Instructions for the task: Every line below that has "once" in it should be copied.

Recorded data:
■ ■ ■

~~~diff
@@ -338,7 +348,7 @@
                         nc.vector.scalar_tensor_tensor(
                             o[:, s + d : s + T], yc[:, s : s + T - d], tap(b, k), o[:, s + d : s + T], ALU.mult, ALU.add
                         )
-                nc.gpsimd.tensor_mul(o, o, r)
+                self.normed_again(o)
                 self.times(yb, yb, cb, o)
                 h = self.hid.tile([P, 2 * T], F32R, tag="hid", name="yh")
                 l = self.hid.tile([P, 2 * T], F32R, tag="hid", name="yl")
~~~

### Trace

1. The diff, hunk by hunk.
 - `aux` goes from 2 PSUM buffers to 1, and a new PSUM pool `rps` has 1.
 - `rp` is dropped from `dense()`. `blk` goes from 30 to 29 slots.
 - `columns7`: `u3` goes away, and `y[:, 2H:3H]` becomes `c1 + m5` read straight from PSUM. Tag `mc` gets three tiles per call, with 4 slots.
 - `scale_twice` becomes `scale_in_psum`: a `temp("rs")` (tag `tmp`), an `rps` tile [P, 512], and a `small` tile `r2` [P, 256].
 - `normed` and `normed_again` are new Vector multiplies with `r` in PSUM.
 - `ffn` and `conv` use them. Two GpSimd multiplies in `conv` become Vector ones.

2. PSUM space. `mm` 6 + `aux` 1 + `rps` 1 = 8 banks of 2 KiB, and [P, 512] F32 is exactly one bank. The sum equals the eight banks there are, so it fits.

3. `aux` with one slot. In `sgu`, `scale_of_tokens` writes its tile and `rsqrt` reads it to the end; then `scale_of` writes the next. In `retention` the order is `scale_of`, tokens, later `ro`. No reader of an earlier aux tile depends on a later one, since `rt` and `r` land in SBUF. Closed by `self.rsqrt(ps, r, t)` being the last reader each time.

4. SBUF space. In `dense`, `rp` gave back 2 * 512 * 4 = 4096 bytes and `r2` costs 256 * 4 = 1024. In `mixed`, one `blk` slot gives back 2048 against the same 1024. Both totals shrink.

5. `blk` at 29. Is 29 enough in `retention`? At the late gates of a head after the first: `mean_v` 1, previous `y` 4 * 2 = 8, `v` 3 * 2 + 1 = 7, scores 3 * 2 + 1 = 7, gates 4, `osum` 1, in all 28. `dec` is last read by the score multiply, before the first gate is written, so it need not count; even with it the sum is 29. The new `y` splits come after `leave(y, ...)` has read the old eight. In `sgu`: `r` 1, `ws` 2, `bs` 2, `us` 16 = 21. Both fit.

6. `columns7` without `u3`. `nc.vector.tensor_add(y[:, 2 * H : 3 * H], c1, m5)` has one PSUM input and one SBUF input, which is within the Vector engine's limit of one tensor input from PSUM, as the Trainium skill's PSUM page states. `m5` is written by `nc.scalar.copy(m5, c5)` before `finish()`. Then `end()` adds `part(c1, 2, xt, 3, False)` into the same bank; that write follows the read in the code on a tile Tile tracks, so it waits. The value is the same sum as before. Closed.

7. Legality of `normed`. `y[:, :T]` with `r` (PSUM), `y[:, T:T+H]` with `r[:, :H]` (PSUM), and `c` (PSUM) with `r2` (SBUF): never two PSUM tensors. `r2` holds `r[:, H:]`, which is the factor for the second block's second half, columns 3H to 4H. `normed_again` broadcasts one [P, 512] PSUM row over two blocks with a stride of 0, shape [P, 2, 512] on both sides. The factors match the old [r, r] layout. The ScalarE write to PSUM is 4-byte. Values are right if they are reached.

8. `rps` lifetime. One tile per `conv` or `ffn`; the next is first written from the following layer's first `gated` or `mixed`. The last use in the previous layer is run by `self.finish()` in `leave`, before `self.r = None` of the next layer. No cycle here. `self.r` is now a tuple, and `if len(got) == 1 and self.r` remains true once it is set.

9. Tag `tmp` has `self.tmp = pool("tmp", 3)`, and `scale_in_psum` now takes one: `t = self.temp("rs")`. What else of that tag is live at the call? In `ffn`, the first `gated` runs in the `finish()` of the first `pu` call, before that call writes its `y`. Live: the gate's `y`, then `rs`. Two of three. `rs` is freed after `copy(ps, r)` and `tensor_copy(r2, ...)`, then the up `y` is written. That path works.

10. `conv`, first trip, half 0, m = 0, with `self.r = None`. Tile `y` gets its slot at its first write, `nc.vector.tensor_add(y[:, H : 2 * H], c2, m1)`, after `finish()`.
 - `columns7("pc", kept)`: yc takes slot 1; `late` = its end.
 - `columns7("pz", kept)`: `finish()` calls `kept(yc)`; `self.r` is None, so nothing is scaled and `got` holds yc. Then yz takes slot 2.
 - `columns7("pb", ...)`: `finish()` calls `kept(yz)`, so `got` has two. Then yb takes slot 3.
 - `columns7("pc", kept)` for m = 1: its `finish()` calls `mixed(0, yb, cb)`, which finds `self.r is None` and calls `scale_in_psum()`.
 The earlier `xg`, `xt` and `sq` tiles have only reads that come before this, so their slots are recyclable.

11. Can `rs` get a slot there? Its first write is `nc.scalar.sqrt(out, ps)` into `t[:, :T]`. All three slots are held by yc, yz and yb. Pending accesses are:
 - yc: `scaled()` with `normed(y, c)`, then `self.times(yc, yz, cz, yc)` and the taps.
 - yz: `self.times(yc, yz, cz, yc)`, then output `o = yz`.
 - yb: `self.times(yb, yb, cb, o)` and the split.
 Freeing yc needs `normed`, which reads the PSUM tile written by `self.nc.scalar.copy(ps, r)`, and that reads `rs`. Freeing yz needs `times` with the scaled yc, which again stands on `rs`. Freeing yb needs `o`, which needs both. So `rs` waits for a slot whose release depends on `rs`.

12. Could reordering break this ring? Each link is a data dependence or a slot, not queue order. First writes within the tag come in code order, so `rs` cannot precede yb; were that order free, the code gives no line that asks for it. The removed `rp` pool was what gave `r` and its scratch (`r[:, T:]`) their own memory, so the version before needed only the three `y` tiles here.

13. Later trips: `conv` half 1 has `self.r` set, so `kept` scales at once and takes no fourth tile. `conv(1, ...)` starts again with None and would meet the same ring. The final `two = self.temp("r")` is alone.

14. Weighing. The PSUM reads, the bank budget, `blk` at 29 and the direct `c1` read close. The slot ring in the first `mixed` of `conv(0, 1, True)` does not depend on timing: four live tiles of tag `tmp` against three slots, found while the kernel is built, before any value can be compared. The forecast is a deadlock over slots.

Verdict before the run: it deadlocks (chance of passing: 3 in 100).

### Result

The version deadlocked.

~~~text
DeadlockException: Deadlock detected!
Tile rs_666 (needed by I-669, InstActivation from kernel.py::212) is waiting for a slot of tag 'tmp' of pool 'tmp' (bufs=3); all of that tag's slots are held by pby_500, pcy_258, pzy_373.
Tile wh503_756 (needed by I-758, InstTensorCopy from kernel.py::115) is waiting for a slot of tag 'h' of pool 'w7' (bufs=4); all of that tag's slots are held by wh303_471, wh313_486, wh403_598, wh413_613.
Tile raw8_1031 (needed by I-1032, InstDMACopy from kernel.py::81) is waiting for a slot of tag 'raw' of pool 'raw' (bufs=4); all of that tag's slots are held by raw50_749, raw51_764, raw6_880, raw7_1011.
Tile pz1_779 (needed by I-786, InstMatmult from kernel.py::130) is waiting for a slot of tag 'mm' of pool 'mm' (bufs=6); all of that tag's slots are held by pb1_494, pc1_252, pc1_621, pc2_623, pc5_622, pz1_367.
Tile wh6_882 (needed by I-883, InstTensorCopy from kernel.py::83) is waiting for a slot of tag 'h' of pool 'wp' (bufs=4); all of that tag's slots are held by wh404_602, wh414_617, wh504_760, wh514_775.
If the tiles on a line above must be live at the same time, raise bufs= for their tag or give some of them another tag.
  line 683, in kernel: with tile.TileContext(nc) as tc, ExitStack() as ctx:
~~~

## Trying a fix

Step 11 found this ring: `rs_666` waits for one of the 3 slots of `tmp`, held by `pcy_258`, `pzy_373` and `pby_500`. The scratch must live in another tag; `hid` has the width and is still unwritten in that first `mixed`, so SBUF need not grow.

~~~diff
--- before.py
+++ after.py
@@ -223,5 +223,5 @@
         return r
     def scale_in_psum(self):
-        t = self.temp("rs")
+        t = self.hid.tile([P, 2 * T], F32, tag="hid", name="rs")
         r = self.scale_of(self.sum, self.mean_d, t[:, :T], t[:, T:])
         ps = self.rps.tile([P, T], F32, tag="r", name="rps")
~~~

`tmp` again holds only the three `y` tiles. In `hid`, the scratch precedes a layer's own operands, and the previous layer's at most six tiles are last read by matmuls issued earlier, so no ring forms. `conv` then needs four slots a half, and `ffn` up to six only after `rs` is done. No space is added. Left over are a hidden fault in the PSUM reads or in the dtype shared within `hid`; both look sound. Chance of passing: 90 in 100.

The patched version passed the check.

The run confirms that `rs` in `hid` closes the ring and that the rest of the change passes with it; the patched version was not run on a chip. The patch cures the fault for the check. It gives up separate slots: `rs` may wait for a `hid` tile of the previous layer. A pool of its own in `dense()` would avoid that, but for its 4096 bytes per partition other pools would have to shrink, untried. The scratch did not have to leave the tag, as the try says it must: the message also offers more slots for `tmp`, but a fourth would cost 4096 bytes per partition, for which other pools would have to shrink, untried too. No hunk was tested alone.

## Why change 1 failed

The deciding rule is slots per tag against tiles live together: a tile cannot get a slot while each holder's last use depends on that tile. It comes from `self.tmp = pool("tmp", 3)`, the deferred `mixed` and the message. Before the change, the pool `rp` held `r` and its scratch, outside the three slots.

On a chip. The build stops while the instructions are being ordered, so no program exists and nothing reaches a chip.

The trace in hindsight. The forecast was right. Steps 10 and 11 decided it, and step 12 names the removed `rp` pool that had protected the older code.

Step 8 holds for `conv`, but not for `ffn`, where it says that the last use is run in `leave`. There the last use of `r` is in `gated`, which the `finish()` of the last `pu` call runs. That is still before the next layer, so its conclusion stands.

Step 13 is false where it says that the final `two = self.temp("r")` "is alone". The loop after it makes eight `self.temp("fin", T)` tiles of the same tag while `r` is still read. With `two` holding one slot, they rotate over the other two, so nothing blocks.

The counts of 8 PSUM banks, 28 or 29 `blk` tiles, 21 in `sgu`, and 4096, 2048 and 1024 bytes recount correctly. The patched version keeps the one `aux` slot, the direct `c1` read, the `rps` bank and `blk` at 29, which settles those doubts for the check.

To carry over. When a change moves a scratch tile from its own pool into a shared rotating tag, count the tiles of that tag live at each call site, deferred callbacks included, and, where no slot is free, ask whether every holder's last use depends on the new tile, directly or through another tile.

■ ■ ■

Task response:
8. `rps` lifetime. One tile per `conv` or `ffn`; the next is first written from the following layer's first `gated` or `mixed`. The last use in the previous layer is run by `self.finish()` in `leave`, before `self.r = None` of the next layer. No cycle here. `self.r` is now a tuple, and `if len(got) == 1 and self.r` remains true once it is set.
13. Later trips: `conv` half 1 has `self.r` set, so `kept` scales at once and takes no fourth tile. `conv(1, ...)` starts again with None and would meet the same ring. The final `two = self.temp("r")` is alone.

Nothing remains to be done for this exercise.